» **Data**
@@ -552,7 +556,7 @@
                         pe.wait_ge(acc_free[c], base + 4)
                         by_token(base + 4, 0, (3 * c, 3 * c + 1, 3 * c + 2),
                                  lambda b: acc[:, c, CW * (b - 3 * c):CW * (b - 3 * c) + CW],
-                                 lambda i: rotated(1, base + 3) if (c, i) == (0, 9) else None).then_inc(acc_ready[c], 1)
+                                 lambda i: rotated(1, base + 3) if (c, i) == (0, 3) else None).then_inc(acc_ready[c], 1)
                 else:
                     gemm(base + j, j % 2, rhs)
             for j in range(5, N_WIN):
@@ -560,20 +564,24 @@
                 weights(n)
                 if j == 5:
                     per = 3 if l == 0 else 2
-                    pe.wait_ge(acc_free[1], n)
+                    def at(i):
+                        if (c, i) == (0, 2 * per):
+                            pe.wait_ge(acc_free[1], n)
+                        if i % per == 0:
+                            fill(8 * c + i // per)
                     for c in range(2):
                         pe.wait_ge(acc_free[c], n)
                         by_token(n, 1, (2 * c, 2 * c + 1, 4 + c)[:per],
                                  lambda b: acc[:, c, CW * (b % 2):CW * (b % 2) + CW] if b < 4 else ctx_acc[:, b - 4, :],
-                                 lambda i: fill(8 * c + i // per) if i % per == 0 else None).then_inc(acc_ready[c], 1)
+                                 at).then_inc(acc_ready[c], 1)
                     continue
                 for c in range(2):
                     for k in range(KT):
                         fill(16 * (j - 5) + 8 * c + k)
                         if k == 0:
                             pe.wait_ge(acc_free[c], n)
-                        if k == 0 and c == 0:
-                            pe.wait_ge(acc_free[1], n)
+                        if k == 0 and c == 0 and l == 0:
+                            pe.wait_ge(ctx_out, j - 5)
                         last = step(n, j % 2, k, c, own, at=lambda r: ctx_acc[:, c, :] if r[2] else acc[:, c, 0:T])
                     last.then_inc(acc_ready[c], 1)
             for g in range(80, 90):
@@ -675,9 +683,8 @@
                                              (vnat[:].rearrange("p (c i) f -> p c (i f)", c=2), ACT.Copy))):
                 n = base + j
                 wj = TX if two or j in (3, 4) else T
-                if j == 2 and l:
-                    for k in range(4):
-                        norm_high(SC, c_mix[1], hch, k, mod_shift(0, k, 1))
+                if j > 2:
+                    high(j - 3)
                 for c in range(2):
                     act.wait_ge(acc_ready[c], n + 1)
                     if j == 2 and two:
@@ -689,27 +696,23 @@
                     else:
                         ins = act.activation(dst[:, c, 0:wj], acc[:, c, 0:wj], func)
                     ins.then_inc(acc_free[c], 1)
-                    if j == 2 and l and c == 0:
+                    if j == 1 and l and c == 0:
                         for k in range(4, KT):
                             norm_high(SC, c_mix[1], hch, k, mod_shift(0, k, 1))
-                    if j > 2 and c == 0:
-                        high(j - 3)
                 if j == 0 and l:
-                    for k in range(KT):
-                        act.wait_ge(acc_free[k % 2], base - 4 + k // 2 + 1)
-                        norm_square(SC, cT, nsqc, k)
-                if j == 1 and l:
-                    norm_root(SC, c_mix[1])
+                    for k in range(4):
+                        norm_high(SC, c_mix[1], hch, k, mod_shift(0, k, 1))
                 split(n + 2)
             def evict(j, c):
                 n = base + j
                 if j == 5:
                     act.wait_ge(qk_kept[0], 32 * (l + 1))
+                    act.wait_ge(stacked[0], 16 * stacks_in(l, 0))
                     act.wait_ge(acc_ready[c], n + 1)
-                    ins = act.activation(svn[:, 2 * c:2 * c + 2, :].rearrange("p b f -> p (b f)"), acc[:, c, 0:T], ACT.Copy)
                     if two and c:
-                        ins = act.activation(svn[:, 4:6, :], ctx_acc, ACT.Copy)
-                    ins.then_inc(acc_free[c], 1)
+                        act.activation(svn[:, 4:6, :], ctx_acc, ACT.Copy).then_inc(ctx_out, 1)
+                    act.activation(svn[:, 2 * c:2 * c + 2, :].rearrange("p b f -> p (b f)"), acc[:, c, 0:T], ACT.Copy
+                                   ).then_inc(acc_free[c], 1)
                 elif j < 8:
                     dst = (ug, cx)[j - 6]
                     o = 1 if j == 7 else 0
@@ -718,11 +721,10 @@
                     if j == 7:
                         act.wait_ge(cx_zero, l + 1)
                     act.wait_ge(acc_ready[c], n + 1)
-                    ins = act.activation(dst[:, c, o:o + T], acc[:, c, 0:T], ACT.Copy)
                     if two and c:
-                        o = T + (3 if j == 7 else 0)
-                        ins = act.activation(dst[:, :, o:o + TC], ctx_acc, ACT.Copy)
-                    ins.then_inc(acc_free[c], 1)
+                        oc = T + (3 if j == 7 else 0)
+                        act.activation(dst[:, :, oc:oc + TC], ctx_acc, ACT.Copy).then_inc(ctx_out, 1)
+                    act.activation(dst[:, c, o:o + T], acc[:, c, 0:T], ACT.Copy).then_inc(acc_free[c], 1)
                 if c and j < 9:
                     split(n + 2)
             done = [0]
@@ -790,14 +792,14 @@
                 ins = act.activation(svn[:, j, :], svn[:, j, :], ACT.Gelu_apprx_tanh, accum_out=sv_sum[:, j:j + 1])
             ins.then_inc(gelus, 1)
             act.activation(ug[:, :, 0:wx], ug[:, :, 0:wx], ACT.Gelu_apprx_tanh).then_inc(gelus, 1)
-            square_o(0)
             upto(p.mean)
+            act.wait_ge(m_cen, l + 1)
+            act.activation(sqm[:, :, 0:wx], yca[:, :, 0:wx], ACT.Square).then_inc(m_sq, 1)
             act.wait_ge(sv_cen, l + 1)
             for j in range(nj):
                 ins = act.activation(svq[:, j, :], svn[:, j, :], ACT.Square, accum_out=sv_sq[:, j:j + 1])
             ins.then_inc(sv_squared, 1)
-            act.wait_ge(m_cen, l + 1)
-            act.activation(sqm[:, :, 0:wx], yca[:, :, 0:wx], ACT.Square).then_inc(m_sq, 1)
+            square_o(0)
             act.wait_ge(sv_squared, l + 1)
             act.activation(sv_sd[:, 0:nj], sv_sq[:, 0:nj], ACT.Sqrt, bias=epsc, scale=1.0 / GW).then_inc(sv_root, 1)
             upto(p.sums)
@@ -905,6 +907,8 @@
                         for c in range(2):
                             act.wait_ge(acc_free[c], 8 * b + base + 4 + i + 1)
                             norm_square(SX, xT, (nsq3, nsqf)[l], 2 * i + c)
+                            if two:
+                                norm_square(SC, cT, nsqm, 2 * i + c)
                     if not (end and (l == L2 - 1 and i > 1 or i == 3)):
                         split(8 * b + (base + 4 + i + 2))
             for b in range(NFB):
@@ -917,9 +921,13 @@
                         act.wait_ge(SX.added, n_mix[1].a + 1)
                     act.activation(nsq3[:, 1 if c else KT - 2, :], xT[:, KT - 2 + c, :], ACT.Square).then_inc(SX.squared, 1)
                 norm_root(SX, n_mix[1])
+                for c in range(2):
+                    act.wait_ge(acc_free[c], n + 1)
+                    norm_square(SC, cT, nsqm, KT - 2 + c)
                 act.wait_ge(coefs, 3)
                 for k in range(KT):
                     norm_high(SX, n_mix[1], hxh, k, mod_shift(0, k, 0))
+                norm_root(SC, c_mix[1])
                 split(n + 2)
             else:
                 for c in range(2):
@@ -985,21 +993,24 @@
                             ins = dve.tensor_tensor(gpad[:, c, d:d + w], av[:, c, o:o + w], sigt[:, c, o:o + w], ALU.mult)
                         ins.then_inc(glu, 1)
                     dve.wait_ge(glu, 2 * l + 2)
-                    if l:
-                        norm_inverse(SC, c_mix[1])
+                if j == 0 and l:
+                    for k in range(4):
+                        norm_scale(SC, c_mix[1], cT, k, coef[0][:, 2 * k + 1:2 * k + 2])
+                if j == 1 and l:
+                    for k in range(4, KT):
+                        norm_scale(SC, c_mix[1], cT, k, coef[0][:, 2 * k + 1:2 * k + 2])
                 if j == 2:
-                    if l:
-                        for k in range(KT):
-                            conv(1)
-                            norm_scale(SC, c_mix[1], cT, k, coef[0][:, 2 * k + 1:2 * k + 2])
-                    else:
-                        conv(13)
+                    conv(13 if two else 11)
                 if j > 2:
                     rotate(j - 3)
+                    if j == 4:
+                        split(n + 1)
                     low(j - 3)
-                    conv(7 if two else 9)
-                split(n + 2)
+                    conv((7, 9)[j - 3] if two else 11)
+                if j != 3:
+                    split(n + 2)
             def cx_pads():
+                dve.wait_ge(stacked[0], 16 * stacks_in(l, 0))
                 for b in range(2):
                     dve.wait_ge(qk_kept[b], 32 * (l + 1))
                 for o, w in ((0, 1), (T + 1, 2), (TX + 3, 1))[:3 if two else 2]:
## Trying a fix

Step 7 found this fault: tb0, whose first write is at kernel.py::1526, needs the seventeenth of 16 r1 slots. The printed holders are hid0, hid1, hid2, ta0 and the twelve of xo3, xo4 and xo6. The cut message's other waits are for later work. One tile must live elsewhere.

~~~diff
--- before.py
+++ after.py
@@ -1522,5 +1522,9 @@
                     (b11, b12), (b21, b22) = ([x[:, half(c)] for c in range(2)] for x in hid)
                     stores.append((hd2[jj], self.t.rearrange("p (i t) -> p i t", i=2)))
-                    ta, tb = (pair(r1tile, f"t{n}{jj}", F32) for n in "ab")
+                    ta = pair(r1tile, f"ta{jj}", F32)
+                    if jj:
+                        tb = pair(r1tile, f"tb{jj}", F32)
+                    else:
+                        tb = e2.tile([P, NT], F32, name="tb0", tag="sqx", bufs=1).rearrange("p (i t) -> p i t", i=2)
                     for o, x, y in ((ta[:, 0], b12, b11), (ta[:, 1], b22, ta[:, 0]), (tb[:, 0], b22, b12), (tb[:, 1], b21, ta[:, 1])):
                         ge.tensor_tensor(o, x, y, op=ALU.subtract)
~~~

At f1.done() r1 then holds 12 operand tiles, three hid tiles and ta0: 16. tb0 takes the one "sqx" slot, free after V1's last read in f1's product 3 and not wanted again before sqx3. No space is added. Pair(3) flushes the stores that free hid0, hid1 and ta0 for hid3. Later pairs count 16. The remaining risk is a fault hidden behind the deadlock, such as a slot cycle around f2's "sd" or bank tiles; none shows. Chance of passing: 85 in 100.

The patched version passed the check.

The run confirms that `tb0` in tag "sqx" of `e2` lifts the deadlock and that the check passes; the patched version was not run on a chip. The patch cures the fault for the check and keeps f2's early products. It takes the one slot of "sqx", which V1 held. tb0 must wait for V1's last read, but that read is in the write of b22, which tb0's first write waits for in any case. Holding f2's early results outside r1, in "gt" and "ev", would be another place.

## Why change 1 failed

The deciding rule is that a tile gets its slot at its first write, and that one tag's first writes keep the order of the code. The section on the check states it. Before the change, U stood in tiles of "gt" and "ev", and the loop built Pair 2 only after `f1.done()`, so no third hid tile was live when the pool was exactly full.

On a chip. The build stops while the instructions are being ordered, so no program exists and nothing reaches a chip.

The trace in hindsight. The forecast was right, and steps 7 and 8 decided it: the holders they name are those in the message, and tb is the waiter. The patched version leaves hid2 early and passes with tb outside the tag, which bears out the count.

» **Instructions for the task**
Repeat exactly the lines of the listing from its first line through the line that holds "lambda b: acc[:, c, CW * (b - 3". Nothing else should appear.

» **Answer to this exercise**
@@ -552,7 +556,7 @@
                         pe.wait_ge(acc_free[c], base + 4)
                         by_token(base + 4, 0, (3 * c, 3 * c + 1, 3 * c + 2),
                                  lambda b: acc[:, c, CW * (b - 3 * c):CW * (b - 3 * c) + CW],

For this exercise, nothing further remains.